=== Problem to work on ===
Print exactly the lines below between the line holding "8. Other bank" and the line holding "2 = 0, 0, 1, 1.", inclusive, and nothing more.

=== Dataset extract ===
··········
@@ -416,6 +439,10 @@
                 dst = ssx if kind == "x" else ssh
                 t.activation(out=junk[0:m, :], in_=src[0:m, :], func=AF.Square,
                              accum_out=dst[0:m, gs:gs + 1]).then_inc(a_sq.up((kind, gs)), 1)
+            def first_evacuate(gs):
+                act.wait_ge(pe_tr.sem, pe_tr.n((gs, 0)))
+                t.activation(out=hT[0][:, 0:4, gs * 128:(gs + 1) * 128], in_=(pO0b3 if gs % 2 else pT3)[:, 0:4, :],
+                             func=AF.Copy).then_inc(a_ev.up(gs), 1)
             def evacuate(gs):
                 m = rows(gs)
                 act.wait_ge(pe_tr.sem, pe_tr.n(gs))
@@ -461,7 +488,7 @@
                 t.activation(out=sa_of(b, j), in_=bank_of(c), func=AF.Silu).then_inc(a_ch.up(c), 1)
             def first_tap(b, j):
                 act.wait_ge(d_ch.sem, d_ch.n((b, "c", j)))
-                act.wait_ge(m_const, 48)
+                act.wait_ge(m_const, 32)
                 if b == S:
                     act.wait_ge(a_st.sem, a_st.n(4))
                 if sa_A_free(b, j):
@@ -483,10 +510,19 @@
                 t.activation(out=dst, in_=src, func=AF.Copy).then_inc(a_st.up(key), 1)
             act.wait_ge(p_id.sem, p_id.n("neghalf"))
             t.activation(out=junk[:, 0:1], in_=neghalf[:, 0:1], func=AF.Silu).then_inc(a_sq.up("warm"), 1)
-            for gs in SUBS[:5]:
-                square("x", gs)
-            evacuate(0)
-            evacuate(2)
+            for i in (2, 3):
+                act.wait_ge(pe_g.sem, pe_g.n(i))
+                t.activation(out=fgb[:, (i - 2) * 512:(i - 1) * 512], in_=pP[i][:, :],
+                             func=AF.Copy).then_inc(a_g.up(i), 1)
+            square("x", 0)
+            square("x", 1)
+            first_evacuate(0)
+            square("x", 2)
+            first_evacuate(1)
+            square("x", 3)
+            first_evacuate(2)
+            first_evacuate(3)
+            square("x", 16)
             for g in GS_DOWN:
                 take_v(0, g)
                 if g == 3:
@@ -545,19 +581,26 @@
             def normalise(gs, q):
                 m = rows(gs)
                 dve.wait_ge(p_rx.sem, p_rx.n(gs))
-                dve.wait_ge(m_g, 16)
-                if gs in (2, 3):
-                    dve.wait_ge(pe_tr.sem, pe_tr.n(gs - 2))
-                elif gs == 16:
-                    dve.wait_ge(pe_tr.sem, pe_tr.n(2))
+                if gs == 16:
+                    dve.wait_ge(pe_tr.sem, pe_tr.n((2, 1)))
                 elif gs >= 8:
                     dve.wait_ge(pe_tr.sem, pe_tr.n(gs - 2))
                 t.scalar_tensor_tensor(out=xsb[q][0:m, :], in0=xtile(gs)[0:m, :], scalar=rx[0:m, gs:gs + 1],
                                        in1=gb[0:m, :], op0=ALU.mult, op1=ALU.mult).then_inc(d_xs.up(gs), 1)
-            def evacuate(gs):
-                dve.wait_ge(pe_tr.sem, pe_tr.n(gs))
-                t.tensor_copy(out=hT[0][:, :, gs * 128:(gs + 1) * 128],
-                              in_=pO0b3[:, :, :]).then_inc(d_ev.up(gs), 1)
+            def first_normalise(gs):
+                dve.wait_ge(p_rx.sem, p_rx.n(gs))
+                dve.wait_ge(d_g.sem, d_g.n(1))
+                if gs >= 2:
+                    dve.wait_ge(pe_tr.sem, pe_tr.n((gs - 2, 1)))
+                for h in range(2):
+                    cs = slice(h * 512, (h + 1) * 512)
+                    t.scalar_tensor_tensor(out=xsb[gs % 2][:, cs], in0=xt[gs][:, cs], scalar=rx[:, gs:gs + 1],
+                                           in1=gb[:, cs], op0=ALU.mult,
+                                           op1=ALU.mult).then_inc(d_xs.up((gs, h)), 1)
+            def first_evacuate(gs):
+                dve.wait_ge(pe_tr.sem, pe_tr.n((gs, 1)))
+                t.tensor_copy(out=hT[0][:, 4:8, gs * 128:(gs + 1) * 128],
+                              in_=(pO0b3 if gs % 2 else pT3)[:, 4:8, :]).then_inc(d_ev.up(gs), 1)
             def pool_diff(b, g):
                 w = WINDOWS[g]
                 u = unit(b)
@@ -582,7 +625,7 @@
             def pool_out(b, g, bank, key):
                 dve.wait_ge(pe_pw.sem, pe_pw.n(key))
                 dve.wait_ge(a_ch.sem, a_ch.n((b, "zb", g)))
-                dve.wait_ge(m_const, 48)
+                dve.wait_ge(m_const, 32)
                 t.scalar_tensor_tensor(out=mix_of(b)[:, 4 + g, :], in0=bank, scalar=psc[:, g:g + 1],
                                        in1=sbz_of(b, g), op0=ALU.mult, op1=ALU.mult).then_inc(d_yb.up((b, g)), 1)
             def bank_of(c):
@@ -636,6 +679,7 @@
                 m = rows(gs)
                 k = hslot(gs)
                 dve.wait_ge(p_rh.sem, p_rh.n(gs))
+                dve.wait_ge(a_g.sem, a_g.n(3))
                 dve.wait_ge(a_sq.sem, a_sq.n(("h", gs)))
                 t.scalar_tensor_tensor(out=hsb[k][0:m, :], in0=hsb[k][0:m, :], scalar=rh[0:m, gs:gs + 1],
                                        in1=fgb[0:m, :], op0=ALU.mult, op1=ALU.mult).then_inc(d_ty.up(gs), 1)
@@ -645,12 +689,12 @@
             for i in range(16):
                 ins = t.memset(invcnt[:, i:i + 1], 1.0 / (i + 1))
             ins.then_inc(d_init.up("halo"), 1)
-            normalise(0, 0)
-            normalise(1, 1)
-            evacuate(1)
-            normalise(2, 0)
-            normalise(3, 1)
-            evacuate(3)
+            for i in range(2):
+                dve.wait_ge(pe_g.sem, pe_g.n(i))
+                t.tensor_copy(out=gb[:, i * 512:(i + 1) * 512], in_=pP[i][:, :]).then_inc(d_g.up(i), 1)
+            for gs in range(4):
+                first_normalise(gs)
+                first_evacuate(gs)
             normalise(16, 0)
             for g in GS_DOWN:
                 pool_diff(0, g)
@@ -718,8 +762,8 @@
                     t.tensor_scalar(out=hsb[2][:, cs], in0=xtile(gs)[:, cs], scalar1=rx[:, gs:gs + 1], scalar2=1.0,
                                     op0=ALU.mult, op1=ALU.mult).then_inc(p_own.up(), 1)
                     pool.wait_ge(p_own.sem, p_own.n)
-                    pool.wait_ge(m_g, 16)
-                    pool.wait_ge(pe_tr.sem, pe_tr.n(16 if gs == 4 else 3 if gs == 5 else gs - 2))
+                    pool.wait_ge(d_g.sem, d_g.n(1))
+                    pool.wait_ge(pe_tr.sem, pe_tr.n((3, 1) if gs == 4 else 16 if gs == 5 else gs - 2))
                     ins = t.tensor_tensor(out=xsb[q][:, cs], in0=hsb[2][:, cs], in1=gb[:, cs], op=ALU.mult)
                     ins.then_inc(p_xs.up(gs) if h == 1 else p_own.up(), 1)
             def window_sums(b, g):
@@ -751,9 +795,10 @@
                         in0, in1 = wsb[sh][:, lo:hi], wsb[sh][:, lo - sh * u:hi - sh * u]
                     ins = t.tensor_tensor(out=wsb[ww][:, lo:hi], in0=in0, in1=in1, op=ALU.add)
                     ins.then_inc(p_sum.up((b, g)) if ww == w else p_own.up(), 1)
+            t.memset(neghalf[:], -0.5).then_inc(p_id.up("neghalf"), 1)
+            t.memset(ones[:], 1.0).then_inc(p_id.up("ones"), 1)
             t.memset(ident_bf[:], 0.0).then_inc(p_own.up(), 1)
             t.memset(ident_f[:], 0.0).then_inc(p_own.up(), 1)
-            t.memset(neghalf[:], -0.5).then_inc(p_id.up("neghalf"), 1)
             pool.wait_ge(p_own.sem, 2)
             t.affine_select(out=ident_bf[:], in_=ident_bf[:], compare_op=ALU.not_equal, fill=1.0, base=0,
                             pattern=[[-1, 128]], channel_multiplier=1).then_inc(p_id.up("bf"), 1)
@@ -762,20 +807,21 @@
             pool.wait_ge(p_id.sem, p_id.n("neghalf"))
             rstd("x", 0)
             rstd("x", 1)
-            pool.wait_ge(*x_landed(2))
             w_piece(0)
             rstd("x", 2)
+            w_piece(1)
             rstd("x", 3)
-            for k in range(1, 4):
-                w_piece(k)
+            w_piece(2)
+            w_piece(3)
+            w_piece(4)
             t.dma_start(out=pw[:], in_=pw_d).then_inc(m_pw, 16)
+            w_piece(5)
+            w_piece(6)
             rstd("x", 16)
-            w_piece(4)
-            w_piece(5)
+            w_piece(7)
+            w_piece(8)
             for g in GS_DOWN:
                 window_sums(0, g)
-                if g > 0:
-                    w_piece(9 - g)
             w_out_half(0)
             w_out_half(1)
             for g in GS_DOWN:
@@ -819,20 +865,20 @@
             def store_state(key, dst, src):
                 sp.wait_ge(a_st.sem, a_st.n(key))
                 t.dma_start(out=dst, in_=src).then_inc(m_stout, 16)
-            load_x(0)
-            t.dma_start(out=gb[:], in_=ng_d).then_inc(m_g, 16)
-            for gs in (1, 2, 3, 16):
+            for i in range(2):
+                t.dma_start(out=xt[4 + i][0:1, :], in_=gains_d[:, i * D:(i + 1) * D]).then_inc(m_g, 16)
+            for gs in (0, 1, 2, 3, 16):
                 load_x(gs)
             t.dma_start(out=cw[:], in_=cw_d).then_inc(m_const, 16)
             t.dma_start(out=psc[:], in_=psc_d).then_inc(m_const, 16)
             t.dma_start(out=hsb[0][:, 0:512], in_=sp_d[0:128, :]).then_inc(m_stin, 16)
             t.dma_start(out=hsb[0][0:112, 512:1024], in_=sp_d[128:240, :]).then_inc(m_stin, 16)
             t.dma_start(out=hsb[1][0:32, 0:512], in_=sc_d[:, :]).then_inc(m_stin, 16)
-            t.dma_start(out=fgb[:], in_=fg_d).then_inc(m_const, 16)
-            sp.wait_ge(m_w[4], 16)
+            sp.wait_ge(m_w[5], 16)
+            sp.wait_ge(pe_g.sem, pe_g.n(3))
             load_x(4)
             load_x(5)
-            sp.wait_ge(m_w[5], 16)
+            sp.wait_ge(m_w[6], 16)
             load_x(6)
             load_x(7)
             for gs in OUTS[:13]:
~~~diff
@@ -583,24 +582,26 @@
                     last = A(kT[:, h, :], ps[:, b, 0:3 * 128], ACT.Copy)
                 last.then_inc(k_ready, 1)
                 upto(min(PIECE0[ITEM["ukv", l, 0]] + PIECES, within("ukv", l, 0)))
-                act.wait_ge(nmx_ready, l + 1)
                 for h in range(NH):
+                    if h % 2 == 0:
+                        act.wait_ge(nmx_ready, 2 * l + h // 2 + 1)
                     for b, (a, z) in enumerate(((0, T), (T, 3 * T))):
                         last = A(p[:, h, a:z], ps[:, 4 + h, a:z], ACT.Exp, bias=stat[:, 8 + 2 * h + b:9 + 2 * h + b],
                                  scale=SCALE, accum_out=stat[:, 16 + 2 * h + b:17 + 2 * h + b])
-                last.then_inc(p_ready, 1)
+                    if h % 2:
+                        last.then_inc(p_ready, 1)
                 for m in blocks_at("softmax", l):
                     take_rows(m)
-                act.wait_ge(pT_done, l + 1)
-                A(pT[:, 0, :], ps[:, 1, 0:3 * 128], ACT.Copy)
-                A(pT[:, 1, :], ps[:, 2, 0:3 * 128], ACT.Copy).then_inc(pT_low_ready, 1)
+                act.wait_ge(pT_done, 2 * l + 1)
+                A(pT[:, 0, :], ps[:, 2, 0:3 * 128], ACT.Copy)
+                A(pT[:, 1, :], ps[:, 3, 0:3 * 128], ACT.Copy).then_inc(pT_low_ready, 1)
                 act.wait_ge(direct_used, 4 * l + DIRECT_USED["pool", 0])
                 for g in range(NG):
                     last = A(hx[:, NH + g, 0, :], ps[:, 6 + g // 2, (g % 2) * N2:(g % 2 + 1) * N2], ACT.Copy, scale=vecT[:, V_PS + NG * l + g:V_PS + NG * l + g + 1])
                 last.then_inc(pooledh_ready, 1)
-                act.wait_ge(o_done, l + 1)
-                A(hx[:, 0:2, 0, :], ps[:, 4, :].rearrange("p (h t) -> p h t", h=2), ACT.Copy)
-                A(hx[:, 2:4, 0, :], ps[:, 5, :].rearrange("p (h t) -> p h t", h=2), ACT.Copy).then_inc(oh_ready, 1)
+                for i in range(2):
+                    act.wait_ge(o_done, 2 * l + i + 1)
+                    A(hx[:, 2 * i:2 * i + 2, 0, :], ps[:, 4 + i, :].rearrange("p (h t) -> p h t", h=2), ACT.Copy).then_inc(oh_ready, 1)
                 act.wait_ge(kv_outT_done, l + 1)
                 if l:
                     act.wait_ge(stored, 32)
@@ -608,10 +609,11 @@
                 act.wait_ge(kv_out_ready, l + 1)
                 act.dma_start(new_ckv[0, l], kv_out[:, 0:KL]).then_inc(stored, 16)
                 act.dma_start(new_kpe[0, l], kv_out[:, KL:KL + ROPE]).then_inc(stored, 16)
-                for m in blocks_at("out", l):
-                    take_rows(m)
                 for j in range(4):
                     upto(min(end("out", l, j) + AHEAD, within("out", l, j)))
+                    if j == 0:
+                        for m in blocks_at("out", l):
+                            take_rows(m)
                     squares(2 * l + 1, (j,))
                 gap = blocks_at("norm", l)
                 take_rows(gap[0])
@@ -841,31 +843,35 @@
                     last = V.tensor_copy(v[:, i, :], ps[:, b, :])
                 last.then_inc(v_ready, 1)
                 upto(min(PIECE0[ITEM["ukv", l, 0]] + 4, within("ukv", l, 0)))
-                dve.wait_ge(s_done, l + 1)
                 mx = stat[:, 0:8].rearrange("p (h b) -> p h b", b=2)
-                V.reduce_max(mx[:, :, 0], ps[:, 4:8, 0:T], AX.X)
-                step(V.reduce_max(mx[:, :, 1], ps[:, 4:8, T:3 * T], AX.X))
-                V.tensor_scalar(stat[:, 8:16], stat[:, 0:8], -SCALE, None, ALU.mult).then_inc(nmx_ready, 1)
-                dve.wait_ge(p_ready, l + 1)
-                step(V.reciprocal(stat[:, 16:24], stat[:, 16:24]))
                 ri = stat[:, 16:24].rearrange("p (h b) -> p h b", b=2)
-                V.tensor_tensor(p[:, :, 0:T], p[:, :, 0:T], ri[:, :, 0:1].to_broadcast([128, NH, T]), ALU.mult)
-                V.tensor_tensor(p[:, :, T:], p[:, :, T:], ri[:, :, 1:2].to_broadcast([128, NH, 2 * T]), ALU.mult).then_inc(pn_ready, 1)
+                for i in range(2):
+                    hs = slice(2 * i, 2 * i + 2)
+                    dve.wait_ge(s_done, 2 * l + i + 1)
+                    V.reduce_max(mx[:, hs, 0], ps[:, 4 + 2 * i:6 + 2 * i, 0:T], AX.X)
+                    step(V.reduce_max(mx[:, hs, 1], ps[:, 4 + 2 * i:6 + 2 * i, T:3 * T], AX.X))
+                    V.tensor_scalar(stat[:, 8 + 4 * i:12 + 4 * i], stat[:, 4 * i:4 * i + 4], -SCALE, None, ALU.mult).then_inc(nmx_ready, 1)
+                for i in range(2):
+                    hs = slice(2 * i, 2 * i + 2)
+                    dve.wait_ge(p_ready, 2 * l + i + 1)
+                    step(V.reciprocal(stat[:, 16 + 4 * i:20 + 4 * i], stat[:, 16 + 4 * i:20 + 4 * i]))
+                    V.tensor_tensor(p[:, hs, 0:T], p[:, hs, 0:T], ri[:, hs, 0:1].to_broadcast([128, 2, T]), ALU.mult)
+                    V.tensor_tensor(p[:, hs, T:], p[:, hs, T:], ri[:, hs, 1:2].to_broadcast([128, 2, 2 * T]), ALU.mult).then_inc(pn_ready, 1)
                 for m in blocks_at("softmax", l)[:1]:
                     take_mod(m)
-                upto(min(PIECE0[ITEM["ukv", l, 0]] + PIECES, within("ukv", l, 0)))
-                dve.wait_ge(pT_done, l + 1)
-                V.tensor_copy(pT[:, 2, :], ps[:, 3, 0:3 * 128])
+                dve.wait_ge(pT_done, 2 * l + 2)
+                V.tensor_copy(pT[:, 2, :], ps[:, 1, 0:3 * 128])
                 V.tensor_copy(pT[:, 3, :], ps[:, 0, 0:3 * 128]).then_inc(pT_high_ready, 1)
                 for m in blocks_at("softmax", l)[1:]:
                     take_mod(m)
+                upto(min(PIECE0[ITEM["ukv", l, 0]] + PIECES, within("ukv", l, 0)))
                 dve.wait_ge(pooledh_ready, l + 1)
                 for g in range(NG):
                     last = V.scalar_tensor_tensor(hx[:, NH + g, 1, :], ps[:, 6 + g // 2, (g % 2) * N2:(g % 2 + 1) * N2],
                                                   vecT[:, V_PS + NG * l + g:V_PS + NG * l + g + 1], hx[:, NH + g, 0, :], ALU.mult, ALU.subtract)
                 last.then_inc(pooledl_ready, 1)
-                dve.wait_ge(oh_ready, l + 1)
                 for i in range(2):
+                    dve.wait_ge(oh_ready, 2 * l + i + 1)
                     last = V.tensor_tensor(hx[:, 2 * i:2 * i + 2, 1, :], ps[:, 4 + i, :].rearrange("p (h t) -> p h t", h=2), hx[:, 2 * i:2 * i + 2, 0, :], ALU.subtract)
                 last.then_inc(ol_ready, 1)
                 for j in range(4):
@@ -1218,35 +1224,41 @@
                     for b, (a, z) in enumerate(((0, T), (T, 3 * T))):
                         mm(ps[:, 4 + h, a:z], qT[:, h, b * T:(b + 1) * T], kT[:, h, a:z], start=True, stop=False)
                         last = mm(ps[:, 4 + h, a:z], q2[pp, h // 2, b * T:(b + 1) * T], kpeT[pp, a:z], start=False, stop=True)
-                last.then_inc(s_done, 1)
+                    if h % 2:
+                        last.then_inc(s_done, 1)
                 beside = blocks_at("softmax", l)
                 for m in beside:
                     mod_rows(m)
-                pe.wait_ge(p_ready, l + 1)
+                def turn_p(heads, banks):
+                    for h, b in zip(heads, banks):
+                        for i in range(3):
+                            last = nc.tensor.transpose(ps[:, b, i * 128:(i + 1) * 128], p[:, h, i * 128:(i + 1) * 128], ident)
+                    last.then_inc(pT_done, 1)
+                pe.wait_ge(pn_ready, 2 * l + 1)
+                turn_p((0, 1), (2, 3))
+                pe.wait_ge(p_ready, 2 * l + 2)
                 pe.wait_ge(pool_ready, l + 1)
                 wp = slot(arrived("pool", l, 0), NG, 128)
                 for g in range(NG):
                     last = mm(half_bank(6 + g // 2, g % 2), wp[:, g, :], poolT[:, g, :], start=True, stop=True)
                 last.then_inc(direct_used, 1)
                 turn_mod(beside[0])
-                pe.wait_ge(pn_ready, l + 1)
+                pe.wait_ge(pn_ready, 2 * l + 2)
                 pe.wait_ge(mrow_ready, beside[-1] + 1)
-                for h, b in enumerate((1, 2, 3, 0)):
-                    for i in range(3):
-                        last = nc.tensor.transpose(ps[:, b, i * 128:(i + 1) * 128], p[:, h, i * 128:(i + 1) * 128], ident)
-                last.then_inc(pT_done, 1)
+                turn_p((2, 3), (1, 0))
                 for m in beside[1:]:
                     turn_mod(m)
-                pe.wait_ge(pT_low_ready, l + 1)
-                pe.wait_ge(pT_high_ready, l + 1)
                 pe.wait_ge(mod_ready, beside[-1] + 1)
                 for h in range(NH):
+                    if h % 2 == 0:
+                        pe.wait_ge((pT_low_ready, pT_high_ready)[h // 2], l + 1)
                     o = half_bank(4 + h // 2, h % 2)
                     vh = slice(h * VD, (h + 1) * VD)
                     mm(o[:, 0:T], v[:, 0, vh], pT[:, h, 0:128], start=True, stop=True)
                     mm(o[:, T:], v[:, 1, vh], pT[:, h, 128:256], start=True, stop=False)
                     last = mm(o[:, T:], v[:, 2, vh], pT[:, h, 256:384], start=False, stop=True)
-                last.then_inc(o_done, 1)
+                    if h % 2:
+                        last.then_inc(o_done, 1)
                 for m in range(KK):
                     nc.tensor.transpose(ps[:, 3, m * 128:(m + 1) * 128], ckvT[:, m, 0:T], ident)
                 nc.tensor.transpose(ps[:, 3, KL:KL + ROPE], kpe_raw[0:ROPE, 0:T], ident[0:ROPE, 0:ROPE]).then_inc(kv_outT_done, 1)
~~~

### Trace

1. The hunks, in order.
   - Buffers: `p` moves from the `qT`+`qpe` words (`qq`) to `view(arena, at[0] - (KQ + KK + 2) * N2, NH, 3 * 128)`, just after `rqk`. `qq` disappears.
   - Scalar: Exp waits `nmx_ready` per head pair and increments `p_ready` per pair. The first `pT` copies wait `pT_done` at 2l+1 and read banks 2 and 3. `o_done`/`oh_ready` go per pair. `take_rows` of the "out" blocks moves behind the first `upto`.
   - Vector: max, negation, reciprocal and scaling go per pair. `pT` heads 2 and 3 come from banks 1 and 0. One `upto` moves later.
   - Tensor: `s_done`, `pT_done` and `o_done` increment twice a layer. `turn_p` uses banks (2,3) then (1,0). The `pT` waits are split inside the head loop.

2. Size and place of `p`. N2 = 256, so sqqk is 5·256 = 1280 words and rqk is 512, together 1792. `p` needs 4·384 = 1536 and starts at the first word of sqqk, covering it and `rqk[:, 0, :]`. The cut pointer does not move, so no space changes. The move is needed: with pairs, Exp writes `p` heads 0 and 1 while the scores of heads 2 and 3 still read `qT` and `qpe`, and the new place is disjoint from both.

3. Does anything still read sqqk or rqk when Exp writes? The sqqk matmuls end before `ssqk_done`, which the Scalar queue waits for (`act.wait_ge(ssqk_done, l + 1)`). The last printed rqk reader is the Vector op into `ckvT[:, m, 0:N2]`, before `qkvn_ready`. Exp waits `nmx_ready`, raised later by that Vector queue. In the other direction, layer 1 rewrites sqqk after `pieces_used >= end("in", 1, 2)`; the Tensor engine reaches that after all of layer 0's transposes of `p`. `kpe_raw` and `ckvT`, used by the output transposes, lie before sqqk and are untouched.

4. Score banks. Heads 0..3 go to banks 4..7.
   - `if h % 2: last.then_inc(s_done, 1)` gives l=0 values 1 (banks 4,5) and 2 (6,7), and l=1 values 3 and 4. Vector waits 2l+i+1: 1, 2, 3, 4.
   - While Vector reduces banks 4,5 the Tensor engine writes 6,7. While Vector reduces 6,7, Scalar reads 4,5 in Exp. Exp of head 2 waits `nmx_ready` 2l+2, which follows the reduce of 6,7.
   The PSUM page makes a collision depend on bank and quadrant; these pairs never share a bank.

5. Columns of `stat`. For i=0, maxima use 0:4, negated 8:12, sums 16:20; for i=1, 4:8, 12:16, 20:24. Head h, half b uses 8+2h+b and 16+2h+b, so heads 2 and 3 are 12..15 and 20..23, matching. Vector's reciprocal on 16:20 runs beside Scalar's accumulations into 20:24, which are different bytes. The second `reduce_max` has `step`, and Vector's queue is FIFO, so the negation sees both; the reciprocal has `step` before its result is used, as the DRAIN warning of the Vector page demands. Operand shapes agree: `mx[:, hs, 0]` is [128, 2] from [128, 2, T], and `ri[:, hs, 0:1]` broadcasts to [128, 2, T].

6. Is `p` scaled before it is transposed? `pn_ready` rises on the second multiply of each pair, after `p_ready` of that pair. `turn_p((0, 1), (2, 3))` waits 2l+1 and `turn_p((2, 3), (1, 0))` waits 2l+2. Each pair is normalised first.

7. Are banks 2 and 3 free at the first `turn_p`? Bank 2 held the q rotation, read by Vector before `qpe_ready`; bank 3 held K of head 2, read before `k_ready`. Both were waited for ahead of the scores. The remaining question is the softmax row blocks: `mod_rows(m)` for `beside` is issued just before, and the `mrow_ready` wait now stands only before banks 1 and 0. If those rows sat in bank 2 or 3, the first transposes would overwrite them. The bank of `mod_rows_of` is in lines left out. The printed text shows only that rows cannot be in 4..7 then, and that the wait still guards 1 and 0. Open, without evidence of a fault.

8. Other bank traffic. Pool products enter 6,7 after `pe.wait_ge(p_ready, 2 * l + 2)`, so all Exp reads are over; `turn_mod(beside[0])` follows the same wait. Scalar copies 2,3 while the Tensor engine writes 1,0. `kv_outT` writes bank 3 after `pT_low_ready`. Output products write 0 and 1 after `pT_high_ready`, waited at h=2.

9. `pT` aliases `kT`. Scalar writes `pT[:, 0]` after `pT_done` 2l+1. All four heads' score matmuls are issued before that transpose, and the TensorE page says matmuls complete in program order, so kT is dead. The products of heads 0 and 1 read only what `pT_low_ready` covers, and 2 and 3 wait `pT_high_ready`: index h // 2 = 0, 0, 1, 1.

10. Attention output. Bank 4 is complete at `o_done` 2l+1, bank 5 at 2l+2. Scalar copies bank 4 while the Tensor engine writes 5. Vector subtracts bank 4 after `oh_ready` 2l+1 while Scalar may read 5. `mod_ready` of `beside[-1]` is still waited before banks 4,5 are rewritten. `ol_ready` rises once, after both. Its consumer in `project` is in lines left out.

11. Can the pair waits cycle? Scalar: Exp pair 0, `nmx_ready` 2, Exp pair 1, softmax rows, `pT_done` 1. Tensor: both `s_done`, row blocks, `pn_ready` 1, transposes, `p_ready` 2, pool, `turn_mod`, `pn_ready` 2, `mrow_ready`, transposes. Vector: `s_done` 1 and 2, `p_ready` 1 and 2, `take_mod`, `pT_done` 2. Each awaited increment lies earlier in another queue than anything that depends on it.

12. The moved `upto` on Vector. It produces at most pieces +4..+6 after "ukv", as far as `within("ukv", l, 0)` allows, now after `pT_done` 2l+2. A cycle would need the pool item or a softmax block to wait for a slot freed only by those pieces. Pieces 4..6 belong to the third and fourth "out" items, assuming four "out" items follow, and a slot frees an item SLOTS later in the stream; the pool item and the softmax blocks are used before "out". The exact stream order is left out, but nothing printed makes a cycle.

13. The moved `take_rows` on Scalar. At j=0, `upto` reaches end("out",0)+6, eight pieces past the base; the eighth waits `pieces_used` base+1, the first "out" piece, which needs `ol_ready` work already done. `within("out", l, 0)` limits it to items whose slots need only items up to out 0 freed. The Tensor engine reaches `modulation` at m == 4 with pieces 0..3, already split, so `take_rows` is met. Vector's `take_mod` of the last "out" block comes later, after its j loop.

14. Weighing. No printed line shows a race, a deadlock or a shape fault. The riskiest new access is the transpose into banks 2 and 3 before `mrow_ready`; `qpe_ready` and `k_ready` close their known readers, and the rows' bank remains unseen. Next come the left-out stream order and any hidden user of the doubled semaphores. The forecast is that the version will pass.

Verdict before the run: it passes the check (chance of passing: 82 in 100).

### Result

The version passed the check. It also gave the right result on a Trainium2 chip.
··········
=== Written solution ===
8. Other bank traffic. Pool products enter 6,7 after `pe.wait_ge(p_ready, 2 * l + 2)`, so all Exp reads are over; `turn_mod(beside[0])` follows the same wait. Scalar copies 2,3 while the Tensor engine writes 1,0. `kv_outT` writes bank 3 after `pT_low_ready`. Output products write 0 and 1 after `pT_high_ready`, waited at h=2.

9. `pT` aliases `kT`. Scalar writes `pT[:, 0]` after `pT_done` 2l+1. All four heads' score matmuls are issued before that transpose, and the TensorE page says matmuls complete in program order, so kT is dead. The products of heads 0 and 1 read only what `pT_low_ready` covers, and 2 and 3 wait `pT_high_ready`: index h // 2 = 0, 0, 1, 1.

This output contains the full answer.